• Work item:
Return only that part of the material below which starts with the line containing "steps were off.**" and goes on through the line containing "- **The light", restated exactly.

• Dataset records:

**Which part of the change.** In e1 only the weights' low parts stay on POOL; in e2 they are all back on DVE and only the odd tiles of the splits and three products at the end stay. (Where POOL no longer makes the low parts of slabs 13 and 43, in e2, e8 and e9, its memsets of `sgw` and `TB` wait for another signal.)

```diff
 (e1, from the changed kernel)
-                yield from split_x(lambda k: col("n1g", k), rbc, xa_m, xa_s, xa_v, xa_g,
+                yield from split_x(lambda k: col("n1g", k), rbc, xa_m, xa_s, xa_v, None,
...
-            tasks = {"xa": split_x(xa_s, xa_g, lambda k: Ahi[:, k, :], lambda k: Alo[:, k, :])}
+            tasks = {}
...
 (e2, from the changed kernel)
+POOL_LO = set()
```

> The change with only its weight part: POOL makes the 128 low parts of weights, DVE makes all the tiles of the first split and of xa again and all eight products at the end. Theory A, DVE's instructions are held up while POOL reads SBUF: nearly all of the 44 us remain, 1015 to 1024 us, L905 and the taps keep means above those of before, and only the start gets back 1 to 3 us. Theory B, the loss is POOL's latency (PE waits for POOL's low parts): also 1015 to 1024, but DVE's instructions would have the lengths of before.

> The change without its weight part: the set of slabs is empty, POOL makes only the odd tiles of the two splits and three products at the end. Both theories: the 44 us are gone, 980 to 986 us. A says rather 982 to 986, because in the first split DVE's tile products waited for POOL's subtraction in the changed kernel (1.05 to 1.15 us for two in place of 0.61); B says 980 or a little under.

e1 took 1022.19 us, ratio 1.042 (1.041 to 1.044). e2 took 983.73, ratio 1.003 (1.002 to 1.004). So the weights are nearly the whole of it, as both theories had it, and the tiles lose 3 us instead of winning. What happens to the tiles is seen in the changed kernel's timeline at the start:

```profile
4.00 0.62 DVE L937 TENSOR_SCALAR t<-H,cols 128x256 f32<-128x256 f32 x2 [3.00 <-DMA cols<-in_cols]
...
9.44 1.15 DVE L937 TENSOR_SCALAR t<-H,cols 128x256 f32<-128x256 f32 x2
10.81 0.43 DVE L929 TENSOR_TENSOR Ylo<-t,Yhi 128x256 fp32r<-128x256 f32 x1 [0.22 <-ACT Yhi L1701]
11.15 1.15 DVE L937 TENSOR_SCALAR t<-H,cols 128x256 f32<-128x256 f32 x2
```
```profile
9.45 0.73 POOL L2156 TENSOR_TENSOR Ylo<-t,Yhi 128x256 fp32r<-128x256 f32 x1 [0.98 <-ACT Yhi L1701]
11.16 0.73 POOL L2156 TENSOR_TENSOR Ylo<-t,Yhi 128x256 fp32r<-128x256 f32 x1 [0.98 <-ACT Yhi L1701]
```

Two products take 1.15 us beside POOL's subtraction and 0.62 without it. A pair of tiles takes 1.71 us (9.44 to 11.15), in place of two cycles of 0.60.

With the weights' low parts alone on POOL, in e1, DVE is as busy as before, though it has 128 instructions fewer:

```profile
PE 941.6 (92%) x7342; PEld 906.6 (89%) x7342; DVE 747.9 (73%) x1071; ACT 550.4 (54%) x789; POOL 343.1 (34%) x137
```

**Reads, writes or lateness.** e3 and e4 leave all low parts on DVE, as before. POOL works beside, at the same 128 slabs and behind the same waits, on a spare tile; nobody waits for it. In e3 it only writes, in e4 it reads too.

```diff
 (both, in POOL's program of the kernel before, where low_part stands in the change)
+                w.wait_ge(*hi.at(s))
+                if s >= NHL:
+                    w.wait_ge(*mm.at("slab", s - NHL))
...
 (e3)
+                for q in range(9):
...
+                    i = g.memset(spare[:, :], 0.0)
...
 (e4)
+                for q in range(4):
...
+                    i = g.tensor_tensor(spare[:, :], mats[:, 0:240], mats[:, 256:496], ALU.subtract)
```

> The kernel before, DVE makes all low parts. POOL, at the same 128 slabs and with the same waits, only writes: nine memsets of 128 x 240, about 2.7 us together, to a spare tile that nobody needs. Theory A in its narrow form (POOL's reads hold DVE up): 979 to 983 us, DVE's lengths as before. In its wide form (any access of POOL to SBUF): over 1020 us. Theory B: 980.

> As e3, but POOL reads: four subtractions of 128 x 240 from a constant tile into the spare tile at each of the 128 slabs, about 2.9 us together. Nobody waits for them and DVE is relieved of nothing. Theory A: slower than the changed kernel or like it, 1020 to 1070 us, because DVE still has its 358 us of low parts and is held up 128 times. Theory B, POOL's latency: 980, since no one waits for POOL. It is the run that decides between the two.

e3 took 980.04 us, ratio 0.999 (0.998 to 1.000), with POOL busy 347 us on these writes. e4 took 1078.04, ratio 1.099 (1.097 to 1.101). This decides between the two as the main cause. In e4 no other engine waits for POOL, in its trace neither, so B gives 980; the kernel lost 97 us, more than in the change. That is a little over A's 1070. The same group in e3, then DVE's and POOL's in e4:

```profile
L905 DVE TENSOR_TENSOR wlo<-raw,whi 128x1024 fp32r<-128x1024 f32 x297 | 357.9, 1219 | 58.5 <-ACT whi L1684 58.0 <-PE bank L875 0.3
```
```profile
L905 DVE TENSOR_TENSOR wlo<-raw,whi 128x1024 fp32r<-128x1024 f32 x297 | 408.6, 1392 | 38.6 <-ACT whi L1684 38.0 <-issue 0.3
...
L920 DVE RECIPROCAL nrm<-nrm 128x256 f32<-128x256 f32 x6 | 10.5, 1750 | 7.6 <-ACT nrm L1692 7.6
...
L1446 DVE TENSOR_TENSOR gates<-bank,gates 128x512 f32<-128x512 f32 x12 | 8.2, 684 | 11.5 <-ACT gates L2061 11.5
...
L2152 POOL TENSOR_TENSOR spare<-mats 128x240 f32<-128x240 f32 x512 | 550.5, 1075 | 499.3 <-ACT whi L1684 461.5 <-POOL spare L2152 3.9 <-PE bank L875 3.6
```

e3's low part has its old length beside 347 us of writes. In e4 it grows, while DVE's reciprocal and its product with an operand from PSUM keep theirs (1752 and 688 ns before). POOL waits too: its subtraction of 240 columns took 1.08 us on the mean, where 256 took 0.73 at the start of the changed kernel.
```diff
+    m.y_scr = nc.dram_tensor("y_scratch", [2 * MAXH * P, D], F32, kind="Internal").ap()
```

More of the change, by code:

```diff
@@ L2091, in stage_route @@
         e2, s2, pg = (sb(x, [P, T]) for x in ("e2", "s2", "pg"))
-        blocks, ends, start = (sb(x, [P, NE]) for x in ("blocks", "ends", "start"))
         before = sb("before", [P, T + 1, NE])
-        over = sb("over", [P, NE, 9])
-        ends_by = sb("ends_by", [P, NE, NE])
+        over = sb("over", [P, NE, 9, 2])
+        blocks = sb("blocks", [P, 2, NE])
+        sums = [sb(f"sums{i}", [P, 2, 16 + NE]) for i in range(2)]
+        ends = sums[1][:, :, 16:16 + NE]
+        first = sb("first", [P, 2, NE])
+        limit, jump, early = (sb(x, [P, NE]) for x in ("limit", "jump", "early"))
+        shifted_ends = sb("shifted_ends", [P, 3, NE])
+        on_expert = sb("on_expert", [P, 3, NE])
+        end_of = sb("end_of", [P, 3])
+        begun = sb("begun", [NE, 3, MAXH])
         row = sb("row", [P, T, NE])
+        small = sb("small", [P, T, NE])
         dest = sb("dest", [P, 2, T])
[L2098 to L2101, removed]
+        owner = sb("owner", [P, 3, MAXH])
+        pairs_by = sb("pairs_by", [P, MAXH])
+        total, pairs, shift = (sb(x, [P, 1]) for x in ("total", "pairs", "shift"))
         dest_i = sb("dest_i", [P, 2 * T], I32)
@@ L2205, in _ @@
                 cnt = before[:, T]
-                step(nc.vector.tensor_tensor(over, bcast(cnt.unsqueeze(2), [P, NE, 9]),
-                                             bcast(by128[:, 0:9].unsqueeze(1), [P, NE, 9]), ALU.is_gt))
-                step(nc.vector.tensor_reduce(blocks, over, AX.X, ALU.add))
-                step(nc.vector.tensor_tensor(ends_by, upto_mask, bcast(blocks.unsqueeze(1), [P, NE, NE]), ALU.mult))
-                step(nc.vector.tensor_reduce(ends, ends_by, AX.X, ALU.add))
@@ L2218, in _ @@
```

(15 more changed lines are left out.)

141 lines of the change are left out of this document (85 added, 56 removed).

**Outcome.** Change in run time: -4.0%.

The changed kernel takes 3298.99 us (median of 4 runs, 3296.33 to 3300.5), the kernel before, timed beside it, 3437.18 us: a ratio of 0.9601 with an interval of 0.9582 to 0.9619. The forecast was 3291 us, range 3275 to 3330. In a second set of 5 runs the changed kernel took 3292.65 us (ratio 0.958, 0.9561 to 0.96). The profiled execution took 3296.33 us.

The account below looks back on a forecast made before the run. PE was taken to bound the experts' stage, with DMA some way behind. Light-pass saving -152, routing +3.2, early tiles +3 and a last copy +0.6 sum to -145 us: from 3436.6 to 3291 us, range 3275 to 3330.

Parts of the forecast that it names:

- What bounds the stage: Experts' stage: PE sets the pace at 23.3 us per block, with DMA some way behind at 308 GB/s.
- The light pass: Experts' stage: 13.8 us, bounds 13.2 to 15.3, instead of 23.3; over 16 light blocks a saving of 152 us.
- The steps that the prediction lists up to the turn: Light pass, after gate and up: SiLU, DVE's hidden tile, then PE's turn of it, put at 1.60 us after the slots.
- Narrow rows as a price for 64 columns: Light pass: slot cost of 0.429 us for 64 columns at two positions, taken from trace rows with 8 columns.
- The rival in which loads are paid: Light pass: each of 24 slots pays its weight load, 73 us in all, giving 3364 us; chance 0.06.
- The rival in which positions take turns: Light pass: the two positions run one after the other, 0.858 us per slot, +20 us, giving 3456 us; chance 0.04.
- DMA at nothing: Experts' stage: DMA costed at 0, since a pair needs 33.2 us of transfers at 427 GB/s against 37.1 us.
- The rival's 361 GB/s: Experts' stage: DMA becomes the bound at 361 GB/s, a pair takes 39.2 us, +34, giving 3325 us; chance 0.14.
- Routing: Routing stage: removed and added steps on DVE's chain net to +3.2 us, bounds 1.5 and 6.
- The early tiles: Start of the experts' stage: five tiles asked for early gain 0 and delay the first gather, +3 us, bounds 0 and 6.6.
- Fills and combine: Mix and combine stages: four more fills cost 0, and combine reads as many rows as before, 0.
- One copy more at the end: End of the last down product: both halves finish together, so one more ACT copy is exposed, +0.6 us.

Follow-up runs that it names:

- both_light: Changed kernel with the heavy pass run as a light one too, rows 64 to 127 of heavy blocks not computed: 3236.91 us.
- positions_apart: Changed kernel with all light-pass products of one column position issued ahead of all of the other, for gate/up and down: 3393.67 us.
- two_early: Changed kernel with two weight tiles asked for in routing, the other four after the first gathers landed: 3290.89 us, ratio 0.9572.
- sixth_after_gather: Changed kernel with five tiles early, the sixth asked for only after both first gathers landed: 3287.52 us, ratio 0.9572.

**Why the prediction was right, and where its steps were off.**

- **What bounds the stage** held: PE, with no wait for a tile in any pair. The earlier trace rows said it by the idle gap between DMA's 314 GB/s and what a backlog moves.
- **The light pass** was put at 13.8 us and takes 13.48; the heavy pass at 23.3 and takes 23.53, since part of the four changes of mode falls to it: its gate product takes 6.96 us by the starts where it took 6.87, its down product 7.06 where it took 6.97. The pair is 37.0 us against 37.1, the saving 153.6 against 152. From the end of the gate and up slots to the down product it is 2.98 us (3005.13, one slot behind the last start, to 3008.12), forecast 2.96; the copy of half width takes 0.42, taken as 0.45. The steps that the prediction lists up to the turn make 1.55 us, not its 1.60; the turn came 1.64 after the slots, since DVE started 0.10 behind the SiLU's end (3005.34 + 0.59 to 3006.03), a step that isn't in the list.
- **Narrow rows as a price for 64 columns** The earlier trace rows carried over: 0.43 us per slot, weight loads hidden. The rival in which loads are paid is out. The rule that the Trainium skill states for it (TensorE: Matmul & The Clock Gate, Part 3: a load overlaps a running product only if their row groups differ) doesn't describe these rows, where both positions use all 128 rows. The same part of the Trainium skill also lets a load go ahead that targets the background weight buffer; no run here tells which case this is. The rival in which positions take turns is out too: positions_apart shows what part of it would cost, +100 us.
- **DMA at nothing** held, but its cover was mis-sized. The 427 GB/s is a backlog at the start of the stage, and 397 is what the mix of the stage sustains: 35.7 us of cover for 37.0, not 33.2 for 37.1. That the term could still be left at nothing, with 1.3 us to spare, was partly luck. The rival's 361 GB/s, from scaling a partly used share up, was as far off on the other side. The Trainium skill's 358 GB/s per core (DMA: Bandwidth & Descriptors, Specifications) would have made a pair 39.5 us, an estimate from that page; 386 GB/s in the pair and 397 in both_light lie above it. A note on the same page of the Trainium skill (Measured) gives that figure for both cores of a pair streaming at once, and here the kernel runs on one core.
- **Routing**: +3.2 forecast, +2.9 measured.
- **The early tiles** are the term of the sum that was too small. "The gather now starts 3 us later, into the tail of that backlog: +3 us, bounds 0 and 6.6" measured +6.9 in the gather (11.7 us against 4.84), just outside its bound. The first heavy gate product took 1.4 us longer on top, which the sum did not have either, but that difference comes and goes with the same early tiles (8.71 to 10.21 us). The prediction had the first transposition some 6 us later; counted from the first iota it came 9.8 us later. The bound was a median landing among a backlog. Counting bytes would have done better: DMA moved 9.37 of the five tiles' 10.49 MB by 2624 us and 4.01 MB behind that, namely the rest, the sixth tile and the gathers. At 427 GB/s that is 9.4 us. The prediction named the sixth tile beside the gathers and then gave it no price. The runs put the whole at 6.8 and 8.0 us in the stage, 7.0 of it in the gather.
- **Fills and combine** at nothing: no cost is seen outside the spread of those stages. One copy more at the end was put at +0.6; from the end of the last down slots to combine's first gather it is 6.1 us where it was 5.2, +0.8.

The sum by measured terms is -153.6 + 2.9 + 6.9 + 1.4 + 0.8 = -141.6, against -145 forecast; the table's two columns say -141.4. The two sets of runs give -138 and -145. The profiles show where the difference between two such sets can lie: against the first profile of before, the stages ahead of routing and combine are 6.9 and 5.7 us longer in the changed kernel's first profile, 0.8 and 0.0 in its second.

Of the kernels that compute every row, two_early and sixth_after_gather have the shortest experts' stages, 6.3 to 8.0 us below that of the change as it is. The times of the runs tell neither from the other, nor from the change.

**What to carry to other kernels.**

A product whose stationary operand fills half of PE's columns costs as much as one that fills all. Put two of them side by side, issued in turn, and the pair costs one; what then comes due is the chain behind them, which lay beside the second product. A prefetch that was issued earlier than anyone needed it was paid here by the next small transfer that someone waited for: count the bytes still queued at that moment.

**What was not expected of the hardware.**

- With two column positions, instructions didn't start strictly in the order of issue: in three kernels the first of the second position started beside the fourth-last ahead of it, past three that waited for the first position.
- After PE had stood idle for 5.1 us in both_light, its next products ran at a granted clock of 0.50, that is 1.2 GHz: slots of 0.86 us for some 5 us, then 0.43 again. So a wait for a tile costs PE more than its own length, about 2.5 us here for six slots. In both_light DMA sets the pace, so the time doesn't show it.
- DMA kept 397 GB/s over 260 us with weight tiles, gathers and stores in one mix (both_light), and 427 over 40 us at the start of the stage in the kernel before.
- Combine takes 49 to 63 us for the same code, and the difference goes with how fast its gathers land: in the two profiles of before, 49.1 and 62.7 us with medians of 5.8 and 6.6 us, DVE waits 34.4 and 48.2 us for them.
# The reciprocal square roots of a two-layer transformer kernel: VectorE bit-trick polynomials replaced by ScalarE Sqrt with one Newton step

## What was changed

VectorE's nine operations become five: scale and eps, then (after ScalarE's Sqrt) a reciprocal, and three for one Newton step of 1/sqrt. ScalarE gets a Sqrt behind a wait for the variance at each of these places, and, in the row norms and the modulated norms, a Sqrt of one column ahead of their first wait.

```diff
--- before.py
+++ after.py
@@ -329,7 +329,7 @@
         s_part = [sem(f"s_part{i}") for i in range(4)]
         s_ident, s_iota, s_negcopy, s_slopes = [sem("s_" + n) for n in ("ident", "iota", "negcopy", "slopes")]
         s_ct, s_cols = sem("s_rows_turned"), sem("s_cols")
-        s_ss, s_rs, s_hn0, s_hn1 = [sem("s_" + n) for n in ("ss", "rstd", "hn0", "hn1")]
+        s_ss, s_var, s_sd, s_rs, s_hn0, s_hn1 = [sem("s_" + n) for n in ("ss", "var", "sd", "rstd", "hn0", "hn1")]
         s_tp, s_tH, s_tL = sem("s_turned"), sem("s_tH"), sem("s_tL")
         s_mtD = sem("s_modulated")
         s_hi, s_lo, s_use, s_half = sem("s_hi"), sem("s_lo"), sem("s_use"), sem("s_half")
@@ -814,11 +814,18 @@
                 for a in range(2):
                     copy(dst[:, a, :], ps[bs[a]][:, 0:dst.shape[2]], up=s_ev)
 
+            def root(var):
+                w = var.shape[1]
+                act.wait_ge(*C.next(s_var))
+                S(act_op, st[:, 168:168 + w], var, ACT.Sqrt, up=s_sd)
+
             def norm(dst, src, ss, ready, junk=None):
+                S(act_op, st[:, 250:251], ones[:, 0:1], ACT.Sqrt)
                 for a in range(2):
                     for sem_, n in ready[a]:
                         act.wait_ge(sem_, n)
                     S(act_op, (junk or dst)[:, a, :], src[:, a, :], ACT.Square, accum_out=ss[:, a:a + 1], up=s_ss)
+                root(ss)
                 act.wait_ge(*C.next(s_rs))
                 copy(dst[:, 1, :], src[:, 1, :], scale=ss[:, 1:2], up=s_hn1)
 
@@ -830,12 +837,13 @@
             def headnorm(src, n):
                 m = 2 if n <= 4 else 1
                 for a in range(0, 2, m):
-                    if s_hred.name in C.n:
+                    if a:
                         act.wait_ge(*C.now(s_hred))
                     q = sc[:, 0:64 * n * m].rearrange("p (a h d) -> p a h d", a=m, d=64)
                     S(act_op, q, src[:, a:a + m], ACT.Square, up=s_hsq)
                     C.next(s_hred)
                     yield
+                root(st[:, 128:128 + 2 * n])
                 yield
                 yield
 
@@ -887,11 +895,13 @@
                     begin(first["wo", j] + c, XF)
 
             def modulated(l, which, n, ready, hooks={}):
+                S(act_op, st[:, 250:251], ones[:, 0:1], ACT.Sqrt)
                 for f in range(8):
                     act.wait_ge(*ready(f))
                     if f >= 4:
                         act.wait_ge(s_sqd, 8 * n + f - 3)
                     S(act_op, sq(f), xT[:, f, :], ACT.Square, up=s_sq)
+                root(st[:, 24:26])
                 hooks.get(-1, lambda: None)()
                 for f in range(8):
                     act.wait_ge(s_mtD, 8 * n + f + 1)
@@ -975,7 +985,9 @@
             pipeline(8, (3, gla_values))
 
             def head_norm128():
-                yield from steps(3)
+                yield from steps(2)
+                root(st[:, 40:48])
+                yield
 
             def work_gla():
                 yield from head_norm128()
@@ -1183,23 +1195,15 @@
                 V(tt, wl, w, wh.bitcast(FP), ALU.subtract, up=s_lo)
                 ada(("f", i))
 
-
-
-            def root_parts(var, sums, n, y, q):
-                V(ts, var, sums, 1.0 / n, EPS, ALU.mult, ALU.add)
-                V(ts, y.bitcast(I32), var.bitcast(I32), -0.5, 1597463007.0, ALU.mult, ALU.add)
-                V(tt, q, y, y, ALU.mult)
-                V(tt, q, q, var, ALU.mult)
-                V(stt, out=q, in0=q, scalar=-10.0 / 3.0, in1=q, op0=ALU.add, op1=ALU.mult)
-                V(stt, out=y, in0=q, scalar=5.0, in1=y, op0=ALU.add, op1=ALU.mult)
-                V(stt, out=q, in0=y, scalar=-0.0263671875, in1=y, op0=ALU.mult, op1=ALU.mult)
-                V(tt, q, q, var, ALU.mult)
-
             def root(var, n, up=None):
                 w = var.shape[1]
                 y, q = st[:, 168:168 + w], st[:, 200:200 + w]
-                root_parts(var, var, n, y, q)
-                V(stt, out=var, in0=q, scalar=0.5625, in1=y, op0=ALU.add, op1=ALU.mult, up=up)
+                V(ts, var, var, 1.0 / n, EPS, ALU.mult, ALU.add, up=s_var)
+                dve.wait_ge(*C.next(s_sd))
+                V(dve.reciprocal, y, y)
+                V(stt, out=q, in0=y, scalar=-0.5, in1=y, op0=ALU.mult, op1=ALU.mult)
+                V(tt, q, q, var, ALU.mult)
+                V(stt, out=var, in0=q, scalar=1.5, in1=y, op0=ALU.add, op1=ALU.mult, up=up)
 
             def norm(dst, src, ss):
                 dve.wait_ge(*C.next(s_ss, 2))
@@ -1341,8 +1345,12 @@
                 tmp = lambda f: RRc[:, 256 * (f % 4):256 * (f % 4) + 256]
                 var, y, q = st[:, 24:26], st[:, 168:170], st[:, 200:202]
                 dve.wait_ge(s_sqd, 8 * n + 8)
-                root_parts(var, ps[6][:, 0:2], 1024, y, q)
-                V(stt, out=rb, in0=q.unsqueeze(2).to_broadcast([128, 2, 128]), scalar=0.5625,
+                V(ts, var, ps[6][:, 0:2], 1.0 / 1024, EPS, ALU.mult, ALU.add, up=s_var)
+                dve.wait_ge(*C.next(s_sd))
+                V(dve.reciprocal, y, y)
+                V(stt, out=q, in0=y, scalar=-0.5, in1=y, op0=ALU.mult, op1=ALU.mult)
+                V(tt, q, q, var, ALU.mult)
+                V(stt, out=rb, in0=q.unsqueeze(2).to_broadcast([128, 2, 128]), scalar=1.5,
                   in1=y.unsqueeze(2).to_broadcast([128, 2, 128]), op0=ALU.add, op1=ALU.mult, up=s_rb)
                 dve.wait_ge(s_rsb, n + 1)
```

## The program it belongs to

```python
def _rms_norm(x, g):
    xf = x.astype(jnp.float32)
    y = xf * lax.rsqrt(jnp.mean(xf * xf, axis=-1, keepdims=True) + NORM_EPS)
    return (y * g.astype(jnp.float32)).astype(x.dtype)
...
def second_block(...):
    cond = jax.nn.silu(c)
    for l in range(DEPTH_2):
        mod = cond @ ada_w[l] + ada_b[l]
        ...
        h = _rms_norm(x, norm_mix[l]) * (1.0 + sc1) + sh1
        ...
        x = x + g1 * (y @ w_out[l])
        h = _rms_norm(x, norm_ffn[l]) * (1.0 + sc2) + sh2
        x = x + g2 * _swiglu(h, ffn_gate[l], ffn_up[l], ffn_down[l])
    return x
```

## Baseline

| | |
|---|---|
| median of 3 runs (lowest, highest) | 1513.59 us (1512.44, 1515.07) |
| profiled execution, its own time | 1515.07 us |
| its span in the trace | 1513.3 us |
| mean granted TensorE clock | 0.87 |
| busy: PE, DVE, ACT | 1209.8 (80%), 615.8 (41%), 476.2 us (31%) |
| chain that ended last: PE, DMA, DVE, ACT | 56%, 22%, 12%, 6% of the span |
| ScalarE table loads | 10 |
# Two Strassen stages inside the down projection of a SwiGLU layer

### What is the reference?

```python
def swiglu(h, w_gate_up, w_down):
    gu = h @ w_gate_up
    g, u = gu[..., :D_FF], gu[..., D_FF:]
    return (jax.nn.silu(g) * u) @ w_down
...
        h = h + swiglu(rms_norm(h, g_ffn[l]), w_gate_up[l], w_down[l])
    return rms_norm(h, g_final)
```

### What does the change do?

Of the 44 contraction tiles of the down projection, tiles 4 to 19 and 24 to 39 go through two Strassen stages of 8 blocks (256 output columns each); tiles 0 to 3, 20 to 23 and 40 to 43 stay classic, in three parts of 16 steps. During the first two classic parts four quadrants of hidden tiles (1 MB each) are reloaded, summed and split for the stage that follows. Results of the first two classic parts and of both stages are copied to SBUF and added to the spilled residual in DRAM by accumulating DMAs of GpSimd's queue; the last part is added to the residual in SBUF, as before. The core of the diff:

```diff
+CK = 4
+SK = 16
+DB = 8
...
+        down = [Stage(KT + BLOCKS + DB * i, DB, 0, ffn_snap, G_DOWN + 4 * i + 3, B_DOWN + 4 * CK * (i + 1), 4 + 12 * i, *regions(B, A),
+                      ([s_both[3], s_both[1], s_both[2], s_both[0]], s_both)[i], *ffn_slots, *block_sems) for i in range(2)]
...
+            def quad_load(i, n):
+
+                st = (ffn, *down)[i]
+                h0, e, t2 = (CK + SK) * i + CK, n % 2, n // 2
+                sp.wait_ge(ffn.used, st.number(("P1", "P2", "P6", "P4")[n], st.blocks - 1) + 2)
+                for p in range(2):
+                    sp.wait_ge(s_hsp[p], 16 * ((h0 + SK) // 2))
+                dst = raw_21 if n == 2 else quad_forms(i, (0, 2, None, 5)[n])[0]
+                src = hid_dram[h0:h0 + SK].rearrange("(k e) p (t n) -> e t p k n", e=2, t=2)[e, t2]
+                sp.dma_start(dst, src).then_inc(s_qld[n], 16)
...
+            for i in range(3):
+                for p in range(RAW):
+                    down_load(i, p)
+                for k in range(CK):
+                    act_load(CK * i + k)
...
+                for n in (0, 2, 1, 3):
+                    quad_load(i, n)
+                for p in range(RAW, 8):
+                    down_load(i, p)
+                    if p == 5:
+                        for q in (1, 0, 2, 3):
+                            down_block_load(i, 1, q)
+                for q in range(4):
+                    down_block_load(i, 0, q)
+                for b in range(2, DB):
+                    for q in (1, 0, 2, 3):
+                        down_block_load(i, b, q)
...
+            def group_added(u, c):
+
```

• Answer box:
**Why the prediction was right, and where its steps were off.**

- **What bounds the stage** held: PE, with no wait for a tile in any pair. The earlier trace rows said it by the idle gap between DMA's 314 GB/s and what a backlog moves.
- **The light pass** was put at 13.8 us and takes 13.48; the heavy pass at 23.3 and takes 23.53, since part of the four changes of mode falls to it: its gate product takes 6.96 us by the starts where it took 6.87, its down product 7.06 where it took 6.97. The pair is 37.0 us against 37.1, the saving 153.6 against 152. From the end of the gate and up slots to the down product it is 2.98 us (3005.13, one slot behind the last start, to 3008.12), forecast 2.96; the copy of half width takes 0.42, taken as 0.45. The steps that the prediction lists up to the turn make 1.55 us, not its 1.60; the turn came 1.64 after the slots, since DVE started 0.10 behind the SiLU's end (3005.34 + 0.59 to 3006.03), a step that isn't in the list.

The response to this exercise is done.